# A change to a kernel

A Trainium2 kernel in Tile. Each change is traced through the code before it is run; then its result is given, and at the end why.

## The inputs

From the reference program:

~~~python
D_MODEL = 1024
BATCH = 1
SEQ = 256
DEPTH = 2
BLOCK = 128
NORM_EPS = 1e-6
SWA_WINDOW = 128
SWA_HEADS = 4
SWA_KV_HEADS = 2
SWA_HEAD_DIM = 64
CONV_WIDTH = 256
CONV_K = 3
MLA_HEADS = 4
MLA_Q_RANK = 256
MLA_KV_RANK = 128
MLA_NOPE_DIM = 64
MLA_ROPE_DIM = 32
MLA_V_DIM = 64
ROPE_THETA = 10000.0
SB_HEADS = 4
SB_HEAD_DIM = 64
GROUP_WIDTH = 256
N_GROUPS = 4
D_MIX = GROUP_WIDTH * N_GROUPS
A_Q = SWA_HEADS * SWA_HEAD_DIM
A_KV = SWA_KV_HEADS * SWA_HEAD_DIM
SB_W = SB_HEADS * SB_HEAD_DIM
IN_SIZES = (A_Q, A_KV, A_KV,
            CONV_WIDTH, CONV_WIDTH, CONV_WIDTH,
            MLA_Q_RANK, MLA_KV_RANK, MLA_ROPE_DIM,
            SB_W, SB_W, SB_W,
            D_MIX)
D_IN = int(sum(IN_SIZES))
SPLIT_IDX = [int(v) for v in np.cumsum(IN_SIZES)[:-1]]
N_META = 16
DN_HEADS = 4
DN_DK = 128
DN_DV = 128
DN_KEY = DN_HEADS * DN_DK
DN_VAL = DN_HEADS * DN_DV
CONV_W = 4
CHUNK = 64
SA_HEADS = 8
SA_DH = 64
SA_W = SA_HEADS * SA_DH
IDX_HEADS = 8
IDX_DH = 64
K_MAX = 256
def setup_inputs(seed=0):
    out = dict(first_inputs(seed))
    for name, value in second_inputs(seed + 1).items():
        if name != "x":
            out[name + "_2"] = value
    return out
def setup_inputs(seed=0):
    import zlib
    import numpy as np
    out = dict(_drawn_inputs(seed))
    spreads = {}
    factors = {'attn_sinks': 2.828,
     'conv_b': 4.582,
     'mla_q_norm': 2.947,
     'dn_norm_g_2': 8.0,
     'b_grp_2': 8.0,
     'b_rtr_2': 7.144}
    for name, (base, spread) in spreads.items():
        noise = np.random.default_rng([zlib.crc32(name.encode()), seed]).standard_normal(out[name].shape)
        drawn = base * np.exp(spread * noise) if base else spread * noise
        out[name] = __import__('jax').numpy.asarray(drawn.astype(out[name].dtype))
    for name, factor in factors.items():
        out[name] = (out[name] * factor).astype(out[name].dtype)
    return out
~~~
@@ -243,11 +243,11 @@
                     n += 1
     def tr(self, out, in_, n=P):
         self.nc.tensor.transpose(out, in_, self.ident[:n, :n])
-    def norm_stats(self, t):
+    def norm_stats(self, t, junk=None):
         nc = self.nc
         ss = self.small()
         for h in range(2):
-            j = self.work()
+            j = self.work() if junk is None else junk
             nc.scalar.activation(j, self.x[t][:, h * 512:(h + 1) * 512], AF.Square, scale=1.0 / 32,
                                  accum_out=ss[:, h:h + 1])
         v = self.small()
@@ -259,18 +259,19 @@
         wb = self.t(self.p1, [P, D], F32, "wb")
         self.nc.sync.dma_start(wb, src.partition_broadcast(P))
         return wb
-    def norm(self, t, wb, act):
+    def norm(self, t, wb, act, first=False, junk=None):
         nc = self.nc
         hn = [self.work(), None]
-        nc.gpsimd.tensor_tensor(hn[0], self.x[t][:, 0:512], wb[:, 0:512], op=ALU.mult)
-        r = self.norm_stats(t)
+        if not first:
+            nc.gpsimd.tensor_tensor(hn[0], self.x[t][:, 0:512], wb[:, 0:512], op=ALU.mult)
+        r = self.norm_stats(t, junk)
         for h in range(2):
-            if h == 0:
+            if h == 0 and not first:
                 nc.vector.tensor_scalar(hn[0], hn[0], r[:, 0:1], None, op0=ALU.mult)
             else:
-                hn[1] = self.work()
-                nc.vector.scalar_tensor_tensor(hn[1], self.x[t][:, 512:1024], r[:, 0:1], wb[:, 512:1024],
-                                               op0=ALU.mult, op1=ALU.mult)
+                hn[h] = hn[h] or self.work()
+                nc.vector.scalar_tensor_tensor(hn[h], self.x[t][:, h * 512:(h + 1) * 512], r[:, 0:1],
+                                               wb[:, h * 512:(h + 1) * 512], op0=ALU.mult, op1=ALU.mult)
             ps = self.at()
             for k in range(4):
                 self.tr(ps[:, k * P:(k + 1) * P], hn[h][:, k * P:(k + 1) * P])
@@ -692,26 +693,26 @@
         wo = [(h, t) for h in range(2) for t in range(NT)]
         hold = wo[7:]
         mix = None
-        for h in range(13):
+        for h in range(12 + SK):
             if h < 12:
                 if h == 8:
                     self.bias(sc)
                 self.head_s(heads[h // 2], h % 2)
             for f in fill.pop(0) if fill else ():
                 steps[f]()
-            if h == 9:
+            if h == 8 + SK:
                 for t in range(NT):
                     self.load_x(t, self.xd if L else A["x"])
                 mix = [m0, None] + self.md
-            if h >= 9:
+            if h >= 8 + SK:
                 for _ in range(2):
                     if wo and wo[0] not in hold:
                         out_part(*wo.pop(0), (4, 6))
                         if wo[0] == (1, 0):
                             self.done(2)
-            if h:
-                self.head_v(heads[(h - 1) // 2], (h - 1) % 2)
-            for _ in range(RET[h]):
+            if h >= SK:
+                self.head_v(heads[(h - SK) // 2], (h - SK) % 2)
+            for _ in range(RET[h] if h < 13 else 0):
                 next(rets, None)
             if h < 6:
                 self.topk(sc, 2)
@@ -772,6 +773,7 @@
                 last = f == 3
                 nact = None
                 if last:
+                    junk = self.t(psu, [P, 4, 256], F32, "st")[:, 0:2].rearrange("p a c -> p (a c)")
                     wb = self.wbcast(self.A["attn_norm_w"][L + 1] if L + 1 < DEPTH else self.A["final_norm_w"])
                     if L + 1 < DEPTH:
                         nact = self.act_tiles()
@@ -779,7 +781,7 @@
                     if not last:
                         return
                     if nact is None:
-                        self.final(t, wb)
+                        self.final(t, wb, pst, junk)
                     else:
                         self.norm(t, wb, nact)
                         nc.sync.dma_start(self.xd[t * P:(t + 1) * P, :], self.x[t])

#####

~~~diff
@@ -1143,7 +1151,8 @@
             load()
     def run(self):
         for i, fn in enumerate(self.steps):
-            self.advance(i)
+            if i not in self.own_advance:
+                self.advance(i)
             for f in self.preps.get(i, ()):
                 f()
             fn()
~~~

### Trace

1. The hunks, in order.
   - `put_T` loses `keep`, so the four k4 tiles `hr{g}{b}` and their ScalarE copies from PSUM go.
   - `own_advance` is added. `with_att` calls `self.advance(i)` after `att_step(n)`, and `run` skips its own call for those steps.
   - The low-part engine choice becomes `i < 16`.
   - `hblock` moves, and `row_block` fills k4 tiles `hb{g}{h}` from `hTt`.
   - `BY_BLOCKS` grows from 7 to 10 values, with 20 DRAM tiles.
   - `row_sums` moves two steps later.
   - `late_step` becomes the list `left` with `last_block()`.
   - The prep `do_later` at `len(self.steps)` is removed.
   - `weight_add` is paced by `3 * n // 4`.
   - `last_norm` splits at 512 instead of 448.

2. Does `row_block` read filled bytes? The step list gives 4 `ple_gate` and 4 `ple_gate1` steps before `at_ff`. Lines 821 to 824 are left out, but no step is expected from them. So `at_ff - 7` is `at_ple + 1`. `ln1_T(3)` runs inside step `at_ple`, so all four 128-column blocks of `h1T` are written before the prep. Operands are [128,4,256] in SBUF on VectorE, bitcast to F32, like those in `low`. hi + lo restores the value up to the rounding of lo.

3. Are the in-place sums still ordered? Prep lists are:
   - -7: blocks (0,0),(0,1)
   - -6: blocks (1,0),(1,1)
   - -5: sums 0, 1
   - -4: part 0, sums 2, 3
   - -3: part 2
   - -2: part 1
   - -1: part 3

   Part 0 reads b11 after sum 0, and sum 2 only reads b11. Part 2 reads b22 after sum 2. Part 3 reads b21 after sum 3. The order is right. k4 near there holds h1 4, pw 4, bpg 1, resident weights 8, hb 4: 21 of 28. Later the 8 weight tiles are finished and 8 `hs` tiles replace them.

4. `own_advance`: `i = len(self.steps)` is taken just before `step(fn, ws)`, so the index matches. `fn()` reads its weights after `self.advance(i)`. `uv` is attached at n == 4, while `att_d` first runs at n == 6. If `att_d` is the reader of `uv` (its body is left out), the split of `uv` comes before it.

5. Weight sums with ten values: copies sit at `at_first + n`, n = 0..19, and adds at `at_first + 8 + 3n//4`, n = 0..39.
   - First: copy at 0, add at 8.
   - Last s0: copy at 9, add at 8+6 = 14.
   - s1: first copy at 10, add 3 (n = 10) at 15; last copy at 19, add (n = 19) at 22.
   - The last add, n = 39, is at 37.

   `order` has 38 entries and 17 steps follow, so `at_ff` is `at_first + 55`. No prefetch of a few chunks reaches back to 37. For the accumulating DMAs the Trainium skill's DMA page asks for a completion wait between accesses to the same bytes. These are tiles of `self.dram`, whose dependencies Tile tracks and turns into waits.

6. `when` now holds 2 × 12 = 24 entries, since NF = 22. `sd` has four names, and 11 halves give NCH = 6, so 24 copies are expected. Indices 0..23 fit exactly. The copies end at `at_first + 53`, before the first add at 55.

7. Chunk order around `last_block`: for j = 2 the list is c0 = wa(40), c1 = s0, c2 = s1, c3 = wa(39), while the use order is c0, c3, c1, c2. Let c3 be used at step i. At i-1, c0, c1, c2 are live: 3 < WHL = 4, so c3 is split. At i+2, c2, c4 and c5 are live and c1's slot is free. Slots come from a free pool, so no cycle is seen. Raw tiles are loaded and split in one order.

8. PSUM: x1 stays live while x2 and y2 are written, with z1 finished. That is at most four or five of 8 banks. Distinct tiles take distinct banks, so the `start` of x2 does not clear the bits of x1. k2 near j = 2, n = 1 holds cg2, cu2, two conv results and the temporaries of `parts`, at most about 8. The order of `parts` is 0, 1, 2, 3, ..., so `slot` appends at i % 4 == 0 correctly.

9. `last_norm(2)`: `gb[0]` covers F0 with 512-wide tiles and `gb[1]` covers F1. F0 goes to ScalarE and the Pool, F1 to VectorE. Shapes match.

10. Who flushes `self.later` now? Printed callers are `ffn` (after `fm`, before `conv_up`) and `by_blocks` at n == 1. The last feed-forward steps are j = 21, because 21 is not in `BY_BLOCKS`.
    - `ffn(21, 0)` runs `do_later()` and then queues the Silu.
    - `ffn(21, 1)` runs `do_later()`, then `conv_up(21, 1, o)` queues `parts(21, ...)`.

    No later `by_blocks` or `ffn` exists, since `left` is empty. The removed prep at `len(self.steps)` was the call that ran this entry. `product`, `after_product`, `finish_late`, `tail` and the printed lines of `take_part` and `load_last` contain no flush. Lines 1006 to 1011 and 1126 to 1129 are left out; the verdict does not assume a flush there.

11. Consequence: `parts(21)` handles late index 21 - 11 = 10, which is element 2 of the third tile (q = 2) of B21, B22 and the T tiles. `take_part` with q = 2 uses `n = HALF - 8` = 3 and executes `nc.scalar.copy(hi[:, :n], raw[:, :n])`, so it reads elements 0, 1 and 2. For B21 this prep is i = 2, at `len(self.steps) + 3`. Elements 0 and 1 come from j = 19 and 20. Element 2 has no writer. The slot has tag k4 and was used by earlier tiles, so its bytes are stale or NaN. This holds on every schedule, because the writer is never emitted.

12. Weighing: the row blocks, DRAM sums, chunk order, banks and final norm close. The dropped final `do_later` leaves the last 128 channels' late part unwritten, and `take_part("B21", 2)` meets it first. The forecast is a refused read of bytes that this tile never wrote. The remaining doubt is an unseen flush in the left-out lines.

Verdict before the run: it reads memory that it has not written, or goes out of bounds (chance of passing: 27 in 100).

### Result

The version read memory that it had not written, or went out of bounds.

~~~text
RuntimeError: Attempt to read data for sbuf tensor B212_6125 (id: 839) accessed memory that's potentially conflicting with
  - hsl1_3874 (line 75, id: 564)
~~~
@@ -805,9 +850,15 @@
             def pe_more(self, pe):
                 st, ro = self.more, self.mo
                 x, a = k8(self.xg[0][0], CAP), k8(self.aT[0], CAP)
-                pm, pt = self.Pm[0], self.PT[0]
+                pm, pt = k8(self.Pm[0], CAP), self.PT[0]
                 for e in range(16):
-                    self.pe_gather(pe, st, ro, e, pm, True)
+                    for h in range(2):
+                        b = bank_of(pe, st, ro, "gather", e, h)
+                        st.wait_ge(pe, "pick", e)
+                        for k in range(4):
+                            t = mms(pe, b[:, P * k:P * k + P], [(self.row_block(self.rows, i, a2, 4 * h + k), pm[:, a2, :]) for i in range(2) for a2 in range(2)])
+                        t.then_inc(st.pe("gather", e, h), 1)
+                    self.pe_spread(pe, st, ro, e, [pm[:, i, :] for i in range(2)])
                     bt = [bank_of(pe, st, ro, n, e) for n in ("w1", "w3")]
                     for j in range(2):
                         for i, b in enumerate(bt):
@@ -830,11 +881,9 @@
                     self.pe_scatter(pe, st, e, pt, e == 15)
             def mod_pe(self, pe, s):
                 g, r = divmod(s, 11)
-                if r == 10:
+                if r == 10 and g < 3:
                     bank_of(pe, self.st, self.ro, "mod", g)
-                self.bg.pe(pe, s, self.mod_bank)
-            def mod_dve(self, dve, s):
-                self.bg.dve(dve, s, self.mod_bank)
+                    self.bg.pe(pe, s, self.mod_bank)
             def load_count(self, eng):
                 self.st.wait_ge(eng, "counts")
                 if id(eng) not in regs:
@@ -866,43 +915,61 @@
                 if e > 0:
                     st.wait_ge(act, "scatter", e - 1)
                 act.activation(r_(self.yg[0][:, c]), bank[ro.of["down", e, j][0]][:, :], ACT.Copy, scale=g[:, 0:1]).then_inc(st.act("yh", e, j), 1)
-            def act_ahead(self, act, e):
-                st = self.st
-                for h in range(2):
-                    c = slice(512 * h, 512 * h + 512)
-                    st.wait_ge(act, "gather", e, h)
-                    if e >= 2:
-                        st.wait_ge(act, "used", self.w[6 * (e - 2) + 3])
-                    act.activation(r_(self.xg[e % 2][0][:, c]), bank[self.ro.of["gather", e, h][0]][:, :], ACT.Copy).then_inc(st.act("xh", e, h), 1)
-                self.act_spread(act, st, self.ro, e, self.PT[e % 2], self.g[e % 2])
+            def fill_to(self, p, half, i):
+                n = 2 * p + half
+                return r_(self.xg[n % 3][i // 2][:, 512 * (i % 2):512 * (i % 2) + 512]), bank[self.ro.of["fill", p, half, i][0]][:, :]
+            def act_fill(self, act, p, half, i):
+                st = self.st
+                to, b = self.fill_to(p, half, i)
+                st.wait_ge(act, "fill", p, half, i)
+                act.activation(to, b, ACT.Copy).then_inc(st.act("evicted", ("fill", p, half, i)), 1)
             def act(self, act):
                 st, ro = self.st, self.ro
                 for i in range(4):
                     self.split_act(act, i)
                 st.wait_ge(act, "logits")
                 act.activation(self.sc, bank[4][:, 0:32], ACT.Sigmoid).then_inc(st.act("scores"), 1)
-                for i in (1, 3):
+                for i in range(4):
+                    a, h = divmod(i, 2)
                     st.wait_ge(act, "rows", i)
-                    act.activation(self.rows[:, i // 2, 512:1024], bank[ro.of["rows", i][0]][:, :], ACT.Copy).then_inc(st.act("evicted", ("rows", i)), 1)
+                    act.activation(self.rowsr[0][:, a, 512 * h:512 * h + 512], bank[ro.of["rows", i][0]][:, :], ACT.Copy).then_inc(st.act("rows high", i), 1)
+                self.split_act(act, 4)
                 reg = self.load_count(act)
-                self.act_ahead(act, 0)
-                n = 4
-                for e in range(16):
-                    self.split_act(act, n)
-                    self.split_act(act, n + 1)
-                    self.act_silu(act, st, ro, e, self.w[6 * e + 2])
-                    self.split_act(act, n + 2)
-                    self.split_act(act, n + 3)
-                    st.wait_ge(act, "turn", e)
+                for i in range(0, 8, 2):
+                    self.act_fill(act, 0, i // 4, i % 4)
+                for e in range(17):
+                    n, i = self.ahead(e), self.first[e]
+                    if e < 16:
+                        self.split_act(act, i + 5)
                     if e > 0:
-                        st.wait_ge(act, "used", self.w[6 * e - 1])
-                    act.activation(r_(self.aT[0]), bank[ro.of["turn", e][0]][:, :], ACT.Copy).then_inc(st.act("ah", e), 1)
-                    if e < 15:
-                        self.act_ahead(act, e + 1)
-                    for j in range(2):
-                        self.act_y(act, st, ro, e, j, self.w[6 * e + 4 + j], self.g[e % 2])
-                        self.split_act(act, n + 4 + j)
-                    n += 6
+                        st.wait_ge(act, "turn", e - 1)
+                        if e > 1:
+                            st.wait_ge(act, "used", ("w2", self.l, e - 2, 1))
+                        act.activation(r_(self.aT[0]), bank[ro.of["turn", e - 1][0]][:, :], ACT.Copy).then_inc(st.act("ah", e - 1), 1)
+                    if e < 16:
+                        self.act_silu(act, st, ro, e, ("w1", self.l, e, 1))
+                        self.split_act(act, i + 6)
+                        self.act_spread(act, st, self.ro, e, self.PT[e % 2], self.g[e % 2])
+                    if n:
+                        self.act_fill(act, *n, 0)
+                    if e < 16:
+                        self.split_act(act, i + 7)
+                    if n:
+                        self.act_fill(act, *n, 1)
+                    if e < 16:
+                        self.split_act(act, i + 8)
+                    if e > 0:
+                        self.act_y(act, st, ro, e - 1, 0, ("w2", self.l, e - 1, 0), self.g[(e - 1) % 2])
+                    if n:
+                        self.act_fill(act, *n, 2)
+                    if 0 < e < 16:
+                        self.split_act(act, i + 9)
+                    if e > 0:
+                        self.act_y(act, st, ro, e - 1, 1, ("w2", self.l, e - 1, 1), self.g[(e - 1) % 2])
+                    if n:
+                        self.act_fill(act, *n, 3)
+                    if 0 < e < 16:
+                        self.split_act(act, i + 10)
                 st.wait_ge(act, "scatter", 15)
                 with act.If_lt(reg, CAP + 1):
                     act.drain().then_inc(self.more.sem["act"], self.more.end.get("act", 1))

#####

### Exercise
There is a run of lines above from the one with "- -6: blocks (1,0),(1,1)" to the one with "5. Weight sums"; print exactly that run, both ends included, and nothing else.

### Answer
   - -6: blocks (1,0),(1,1)
   - -5: sums 0, 1
   - -4: part 0, sums 2, 3
   - -3: part 2
   - -2: part 1
   - -1: part 3

   Part 0 reads b11 after sum 0, and sum 2 only reads b11. Part 2 reads b22 after sum 2. Part 3 reads b21 after sum 3. The order is right. k4 near there holds h1 4, pw 4, bpg 1, resident weights 8, hb 4: 21 of 28. Later the 8 weight tiles are finished and 8 `hs` tiles replace them.

4. `own_advance`: `i = len(self.steps)` is taken just before `step(fn, ws)`, so the index matches. `fn()` reads its weights after `self.advance(i)`. `uv` is attached at n == 4, while `att_d` first runs at n == 6. If `att_d` is the reader of `uv` (its body is left out), the split of `uv` comes before it.

5. Weight sums with ten values: copies sit at `at_first + n`, n = 0..19, and adds at `at_first + 8 + 3n//4`, n = 0..39.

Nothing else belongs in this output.